BEGIN Exercise material

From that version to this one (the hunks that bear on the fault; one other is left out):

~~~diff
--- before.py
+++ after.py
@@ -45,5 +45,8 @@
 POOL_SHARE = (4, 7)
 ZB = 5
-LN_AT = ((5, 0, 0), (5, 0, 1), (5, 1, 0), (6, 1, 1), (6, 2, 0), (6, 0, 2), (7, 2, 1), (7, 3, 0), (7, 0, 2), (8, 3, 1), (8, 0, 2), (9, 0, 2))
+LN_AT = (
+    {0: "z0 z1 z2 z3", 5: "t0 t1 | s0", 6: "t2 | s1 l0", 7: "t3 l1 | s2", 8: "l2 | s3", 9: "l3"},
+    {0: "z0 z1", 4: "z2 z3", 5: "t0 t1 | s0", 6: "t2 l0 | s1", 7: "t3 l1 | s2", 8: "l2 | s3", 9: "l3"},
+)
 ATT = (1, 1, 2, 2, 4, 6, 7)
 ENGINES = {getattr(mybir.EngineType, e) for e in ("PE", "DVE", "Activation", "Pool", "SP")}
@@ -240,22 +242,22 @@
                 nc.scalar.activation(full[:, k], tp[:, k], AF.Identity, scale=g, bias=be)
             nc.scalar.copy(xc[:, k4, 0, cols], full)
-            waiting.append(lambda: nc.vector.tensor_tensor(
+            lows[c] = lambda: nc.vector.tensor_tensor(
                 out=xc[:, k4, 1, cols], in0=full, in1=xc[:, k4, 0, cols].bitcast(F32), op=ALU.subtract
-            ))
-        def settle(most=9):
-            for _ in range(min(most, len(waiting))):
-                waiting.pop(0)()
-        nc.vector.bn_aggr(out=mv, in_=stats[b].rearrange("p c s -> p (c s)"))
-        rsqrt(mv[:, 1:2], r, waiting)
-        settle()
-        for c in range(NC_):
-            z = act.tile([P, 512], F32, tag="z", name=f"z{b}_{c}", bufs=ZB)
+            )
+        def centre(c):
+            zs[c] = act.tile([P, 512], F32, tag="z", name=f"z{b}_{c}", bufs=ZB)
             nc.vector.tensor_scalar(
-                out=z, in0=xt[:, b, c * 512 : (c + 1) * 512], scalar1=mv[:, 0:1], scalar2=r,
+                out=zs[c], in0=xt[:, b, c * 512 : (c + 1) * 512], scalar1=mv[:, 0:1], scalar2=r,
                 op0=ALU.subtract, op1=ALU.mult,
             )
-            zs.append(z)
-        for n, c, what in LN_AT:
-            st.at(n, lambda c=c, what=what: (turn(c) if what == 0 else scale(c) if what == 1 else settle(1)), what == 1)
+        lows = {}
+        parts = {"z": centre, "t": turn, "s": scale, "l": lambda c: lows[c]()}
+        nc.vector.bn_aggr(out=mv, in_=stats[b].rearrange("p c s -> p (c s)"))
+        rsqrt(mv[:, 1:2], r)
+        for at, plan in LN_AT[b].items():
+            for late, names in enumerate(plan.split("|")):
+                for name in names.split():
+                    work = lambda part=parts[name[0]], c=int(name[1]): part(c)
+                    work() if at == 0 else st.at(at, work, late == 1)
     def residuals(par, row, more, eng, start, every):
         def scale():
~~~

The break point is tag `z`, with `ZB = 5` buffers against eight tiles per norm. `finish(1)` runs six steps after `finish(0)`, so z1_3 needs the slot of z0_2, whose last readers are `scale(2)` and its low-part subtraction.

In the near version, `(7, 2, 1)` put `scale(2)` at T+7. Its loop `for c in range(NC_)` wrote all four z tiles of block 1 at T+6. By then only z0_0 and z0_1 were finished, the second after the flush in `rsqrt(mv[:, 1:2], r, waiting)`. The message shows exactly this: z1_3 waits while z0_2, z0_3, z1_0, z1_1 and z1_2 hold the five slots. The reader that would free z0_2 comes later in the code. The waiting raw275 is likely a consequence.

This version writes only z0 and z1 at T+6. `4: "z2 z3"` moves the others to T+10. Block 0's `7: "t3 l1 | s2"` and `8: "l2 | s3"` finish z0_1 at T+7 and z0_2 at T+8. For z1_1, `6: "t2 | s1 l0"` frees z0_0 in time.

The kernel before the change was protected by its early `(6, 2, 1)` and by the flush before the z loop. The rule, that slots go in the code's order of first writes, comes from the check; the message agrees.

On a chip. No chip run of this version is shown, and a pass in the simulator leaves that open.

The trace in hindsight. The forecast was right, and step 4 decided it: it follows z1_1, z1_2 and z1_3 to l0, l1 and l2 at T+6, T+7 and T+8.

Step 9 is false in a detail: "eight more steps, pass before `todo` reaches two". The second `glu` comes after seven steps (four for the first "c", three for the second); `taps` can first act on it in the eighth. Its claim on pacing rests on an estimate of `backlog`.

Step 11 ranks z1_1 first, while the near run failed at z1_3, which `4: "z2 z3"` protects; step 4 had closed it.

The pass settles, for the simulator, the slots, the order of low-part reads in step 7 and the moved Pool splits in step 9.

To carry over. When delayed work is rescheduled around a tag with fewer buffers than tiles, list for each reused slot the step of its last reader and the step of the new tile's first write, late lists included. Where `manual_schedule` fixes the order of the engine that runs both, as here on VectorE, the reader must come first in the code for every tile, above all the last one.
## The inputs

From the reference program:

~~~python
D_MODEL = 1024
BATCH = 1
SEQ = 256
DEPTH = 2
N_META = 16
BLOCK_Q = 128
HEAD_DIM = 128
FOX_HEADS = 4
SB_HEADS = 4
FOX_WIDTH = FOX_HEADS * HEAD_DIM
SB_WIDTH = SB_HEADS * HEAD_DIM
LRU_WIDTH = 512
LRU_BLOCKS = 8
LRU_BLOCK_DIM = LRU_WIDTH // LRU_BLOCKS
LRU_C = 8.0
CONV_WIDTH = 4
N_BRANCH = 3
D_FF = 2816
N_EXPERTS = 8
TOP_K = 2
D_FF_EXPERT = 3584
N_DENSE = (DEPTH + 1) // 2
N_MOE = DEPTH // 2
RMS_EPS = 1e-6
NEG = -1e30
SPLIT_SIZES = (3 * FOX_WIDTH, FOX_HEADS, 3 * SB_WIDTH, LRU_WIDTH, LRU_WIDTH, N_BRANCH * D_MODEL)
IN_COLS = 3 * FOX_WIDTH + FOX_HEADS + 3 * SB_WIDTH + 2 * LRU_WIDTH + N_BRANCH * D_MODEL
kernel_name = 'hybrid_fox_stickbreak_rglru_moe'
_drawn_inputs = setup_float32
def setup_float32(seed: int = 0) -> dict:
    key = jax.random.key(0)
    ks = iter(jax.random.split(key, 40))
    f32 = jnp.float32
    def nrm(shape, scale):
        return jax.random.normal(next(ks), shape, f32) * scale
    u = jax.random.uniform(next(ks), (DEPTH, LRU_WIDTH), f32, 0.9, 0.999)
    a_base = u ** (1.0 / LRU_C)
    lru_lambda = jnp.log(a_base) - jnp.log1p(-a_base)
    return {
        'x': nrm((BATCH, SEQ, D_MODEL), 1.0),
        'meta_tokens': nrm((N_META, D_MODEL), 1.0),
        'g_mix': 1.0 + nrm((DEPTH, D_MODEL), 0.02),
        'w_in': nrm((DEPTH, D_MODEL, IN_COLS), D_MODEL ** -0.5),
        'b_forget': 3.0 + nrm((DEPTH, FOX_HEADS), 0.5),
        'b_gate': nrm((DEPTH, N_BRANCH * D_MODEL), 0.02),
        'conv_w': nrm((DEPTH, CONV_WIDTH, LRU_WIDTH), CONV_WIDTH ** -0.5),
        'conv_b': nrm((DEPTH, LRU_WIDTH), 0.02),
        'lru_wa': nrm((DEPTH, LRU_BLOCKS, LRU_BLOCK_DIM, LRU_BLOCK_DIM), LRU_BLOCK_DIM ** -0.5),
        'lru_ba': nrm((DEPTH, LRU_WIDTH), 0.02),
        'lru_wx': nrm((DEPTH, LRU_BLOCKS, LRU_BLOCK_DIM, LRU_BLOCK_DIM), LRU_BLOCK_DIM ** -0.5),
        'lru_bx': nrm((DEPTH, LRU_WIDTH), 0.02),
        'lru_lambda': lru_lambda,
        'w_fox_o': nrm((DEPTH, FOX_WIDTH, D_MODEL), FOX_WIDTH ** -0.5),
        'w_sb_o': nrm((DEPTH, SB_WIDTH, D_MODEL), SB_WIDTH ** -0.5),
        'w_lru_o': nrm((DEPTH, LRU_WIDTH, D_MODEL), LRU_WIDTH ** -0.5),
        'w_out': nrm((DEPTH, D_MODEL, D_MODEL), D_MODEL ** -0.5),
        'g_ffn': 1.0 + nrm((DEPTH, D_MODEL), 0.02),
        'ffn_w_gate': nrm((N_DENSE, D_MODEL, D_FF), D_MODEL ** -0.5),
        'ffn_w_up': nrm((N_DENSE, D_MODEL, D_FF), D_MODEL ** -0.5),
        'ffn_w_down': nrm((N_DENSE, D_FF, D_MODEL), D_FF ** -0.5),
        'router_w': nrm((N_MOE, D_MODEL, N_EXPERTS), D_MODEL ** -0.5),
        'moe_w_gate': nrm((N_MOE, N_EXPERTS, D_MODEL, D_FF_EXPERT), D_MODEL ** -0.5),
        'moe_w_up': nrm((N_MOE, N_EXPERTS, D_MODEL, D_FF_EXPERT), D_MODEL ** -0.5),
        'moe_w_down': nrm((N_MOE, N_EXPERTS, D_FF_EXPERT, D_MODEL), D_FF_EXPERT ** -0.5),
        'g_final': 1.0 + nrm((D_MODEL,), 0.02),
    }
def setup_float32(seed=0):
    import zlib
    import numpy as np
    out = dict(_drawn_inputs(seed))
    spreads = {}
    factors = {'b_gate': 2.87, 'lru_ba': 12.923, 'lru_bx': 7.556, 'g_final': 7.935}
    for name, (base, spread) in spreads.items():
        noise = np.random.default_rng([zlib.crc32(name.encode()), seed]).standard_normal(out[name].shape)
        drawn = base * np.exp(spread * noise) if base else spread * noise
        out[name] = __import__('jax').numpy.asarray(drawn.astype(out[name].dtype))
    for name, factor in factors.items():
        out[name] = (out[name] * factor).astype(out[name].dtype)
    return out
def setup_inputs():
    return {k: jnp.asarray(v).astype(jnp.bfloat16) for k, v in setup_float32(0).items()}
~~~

END Exercise material
BEGIN Exercise material

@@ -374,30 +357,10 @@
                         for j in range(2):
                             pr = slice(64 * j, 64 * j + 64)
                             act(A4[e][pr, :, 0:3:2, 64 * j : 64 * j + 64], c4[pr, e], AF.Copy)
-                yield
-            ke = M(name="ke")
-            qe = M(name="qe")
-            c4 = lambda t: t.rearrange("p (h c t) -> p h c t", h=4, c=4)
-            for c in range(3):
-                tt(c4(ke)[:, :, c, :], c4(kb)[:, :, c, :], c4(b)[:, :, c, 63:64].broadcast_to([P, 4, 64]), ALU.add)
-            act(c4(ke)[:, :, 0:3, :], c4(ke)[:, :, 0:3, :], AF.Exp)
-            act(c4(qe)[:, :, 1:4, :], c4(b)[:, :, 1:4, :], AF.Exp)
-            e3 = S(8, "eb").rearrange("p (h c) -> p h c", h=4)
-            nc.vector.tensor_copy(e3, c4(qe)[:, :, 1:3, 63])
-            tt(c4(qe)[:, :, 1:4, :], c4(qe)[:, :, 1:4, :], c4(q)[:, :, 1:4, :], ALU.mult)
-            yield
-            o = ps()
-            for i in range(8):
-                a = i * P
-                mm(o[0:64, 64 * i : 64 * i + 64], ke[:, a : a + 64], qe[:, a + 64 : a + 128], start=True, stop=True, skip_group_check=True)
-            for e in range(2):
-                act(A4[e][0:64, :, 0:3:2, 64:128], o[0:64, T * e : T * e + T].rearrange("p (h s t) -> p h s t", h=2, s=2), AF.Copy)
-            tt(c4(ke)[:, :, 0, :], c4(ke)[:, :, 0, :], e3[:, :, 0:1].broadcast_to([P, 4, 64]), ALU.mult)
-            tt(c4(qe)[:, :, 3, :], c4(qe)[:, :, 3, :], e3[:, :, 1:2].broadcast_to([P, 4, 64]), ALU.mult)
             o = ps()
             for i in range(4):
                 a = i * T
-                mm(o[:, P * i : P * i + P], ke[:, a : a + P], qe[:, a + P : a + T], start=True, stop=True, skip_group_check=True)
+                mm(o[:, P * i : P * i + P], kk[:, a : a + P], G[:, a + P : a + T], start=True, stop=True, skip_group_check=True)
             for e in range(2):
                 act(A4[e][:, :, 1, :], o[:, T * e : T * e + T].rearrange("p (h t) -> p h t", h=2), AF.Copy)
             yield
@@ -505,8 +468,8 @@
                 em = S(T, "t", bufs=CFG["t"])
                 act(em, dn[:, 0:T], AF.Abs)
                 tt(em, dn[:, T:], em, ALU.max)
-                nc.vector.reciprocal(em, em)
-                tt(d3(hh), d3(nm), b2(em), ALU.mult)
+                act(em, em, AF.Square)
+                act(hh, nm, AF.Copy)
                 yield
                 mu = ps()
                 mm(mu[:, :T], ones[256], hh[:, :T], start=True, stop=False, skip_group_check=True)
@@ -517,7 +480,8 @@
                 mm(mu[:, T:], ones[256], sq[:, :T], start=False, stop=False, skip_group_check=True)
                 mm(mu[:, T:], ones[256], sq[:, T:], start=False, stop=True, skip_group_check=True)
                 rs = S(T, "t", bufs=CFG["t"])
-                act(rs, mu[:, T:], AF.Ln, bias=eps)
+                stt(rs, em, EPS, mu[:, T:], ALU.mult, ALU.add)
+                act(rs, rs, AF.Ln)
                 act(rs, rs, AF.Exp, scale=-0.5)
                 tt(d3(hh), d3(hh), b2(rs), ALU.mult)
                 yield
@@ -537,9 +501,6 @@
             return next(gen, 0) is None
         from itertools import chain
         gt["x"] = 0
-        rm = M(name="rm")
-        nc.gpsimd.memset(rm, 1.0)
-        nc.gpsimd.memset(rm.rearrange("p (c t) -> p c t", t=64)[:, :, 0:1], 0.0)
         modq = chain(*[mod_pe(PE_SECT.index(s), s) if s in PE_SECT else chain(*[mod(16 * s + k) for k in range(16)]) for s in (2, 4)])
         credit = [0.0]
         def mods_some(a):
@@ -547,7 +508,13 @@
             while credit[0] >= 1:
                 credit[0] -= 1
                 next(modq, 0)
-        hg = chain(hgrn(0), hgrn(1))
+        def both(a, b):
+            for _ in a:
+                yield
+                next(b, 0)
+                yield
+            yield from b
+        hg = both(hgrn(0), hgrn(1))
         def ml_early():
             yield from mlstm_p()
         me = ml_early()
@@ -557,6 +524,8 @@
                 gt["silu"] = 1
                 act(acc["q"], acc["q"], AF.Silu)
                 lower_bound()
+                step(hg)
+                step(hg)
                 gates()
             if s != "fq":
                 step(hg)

END Exercise material

== Task directions ==
With "waiting" as the search string, filter the records and return each line that has it.

== Completed exercise ==
-            waiting.append(lambda: nc.vector.tensor_tensor(
-            for _ in range(min(most, len(waiting))):
-                waiting.pop(0)()
-        rsqrt(mv[:, 1:2], r, waiting)
In the near version, `(7, 2, 1)` put `scale(2)` at T+7. Its loop `for c in range(NC_)` wrote all four z tiles of block 1 at T+6. By then only z0_0 and z0_1 were finished, the second after the flush in `rsqrt(mv[:, 1:2], r, waiting)`. The message shows exactly this: z1_3 waits while z0_2, z0_3, z1_0, z1_1 and z1_2 hold the five slots. The reader that would free z0_2 comes later in the code. The waiting raw275 is likely a consequence.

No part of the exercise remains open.